■ **EXERCISE INSTRUCTIONS**: Only the number is requested. Tally the lines of the data that hold the string "forecast".

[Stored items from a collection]

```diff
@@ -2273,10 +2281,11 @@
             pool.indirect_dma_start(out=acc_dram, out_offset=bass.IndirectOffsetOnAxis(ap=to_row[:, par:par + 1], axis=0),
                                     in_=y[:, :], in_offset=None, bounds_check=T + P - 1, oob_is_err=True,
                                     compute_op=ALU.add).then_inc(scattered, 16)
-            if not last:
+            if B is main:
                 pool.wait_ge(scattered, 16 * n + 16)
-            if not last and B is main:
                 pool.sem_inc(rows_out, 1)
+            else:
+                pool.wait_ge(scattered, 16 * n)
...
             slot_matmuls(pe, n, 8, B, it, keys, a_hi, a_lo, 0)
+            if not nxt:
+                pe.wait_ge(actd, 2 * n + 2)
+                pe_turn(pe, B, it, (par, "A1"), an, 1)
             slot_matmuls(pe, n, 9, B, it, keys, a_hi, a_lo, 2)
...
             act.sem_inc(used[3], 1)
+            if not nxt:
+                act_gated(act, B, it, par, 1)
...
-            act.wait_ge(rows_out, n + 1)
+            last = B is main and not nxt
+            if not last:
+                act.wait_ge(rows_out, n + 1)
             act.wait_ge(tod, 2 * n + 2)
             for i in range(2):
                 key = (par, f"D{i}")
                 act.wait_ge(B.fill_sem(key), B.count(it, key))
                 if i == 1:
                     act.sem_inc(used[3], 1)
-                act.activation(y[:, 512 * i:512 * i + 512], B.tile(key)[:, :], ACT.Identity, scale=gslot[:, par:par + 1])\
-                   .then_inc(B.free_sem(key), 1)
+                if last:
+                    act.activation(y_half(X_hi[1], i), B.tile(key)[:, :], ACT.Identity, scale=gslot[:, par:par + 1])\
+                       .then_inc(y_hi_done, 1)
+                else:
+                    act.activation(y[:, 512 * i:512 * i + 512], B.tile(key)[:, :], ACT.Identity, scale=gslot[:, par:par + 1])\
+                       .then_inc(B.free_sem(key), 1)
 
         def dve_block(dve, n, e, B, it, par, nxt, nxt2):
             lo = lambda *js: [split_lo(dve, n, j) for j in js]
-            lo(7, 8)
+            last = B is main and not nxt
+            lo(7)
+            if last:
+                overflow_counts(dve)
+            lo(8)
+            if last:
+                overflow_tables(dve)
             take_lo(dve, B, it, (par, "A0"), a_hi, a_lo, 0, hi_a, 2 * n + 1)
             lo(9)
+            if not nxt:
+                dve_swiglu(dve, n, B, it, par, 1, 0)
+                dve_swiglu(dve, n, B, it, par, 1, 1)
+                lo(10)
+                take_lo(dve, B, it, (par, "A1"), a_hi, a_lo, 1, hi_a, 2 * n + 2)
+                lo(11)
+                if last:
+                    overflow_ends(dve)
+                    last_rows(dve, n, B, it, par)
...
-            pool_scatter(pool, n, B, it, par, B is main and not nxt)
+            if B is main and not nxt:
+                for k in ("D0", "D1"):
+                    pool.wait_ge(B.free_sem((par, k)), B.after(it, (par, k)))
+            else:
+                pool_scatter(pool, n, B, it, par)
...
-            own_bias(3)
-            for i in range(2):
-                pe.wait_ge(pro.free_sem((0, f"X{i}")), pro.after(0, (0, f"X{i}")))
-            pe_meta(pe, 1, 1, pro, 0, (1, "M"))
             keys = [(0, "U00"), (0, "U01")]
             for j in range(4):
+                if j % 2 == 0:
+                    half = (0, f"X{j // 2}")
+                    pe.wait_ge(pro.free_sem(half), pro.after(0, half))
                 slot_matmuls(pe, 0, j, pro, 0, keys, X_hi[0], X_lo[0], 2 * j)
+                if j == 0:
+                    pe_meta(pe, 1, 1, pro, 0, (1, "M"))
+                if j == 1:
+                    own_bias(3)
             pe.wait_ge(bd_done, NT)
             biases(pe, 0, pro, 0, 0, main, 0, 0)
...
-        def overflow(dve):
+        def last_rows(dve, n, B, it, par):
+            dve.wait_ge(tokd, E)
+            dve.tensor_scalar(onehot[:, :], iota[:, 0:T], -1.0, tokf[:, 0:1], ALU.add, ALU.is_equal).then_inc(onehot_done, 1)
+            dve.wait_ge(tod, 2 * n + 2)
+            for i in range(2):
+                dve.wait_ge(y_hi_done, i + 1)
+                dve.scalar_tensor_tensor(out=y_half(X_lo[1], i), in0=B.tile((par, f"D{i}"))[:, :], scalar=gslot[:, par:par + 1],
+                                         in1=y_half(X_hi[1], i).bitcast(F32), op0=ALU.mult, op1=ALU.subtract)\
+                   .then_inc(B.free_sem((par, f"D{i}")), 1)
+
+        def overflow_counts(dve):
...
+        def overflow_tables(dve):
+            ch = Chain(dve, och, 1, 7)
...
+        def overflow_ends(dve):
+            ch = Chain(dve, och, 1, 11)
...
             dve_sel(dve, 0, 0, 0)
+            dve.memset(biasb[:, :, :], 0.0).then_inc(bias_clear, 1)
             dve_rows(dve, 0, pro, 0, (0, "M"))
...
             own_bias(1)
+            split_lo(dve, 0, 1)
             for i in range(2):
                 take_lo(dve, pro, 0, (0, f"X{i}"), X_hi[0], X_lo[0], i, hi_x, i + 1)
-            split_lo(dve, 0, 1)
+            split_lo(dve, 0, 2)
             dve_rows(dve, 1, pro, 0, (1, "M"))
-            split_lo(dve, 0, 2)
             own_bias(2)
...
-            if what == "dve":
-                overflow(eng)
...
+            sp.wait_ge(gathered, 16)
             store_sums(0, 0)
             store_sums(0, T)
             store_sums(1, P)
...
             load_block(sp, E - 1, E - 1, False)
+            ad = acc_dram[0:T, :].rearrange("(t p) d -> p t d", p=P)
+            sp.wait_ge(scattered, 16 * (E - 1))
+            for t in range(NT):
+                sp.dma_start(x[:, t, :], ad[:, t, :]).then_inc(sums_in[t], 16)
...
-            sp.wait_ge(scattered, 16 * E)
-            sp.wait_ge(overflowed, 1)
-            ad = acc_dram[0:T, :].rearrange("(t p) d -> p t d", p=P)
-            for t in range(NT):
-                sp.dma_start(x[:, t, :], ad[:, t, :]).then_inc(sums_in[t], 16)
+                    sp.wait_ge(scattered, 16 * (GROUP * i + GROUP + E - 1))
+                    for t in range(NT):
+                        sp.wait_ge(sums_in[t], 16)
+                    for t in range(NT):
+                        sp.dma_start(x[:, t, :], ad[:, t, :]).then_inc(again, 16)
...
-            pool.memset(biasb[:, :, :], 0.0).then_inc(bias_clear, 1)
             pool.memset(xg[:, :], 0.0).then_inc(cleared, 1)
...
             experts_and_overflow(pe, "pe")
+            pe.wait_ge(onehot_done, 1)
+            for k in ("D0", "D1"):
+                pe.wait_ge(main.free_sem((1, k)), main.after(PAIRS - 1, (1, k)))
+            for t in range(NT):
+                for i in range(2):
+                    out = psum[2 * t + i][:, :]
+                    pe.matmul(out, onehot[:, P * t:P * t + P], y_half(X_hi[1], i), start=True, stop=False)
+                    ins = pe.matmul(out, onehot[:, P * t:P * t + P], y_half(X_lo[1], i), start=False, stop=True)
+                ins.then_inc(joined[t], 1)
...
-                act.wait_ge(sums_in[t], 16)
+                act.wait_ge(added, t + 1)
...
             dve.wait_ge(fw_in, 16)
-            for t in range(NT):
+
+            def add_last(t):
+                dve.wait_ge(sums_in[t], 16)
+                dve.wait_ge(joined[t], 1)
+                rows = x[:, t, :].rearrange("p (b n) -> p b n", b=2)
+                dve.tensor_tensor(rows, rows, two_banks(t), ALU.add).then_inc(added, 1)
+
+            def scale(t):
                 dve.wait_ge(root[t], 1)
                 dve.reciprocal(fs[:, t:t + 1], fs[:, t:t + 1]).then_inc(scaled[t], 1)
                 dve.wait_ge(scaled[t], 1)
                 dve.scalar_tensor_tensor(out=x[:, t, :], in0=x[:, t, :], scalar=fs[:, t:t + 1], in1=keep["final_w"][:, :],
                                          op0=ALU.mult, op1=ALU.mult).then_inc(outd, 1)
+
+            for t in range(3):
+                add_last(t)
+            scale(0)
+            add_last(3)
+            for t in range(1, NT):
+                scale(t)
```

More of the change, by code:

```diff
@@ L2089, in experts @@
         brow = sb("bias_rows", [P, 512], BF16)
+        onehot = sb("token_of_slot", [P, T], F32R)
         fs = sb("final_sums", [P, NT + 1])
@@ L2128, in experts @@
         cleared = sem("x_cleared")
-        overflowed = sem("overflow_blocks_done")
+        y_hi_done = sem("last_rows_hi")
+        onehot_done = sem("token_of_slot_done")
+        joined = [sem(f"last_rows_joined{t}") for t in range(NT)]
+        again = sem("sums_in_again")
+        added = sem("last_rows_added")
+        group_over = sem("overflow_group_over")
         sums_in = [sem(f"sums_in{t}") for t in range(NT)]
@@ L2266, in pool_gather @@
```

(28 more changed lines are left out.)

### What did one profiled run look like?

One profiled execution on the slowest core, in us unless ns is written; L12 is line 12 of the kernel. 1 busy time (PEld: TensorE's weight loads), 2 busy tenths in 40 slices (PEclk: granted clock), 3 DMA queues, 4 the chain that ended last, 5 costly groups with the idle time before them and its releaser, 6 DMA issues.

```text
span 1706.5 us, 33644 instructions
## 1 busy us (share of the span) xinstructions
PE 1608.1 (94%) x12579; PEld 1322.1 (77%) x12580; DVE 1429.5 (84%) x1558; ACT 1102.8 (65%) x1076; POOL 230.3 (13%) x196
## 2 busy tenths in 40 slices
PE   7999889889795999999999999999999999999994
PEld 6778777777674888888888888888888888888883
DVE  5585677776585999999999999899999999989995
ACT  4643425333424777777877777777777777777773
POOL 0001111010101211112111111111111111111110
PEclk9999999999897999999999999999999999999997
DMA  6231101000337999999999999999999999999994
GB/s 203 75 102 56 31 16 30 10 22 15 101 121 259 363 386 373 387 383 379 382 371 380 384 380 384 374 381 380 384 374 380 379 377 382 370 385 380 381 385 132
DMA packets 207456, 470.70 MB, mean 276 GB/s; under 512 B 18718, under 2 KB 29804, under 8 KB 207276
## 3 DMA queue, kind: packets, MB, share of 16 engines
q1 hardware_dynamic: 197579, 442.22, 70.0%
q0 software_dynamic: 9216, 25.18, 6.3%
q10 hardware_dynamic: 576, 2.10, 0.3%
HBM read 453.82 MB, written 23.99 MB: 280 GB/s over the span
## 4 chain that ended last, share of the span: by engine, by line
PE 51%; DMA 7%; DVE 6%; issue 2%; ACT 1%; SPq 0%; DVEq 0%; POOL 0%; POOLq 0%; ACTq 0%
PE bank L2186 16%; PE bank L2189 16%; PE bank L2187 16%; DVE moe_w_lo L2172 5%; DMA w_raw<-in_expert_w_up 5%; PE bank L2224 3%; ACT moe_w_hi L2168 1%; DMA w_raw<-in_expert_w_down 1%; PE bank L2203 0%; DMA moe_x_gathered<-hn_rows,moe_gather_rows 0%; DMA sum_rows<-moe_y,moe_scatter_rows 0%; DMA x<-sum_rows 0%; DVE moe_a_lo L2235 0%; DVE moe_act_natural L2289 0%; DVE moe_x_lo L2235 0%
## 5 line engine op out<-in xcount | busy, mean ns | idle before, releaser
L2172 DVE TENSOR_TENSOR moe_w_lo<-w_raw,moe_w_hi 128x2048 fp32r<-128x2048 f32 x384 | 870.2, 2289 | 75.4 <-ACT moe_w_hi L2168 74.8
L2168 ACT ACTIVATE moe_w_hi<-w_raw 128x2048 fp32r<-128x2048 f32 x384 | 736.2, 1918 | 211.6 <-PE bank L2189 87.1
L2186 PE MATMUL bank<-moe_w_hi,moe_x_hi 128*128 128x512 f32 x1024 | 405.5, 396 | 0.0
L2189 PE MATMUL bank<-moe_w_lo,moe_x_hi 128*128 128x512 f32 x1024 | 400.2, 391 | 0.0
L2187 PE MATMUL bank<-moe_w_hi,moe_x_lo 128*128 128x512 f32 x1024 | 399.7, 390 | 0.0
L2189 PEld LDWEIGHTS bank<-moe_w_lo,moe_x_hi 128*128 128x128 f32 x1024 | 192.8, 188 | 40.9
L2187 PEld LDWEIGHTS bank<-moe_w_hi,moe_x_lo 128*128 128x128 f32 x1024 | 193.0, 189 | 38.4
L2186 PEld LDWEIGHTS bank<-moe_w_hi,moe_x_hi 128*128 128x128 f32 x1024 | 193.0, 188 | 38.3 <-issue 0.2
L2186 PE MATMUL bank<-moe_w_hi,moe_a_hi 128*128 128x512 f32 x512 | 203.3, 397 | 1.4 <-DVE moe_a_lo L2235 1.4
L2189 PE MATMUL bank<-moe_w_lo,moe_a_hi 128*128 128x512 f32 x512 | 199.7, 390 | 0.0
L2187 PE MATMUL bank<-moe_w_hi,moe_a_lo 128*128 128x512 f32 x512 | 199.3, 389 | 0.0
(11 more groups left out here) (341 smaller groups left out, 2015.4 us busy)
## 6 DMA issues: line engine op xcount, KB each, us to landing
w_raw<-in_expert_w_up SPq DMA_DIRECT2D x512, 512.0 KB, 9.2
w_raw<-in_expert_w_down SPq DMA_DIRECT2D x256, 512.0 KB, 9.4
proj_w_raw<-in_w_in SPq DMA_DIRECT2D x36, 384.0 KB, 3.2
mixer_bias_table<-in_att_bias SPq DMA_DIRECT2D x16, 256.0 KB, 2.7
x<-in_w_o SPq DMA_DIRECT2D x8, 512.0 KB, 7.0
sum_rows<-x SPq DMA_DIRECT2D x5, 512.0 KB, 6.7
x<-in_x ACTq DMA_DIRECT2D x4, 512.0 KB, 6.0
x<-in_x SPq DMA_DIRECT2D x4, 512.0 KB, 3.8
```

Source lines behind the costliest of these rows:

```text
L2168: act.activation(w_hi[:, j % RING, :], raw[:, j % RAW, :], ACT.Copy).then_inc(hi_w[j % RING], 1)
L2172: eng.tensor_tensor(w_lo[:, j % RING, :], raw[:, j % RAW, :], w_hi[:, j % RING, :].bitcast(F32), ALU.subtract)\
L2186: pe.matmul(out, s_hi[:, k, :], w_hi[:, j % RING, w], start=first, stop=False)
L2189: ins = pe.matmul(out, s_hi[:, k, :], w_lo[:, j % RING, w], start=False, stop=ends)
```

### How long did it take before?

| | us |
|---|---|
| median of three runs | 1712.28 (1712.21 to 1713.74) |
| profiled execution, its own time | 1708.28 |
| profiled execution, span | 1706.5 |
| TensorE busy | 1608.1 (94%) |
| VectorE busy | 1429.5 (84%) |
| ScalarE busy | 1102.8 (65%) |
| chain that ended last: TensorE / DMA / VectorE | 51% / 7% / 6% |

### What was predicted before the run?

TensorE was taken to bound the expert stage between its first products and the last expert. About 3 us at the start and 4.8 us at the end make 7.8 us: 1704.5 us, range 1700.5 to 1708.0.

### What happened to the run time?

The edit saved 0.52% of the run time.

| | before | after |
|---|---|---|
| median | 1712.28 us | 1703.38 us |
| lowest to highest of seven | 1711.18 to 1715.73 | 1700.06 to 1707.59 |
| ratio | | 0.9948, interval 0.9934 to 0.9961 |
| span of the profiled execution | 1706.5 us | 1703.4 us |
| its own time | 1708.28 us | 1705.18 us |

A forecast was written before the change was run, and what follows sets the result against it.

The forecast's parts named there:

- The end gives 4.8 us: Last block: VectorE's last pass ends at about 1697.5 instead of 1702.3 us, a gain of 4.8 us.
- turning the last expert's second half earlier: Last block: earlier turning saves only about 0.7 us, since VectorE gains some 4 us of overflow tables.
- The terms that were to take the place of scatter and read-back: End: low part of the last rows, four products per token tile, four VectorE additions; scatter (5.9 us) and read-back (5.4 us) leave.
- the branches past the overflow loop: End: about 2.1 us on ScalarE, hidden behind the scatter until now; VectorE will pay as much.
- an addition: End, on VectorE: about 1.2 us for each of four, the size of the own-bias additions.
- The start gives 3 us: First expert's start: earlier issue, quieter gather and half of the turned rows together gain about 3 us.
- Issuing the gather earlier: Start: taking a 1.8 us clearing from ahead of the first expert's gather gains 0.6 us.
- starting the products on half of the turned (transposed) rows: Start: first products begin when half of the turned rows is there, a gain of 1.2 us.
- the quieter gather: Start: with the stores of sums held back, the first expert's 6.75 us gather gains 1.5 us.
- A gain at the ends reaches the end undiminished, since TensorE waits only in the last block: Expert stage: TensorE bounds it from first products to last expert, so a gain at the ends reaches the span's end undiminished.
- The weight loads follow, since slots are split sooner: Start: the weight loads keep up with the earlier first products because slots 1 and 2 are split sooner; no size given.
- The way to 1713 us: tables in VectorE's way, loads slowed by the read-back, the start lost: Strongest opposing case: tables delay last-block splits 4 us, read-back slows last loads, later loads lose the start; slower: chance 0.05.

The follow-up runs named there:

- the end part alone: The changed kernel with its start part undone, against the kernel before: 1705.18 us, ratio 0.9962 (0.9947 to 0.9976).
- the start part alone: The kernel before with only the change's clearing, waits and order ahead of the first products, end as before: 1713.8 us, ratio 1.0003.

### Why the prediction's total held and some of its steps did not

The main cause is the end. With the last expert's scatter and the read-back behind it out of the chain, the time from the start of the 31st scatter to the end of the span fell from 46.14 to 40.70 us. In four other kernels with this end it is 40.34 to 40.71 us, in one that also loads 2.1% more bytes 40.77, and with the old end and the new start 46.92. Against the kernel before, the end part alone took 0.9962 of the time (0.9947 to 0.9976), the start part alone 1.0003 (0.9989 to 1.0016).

■ **YOUR SOLUTION**: 2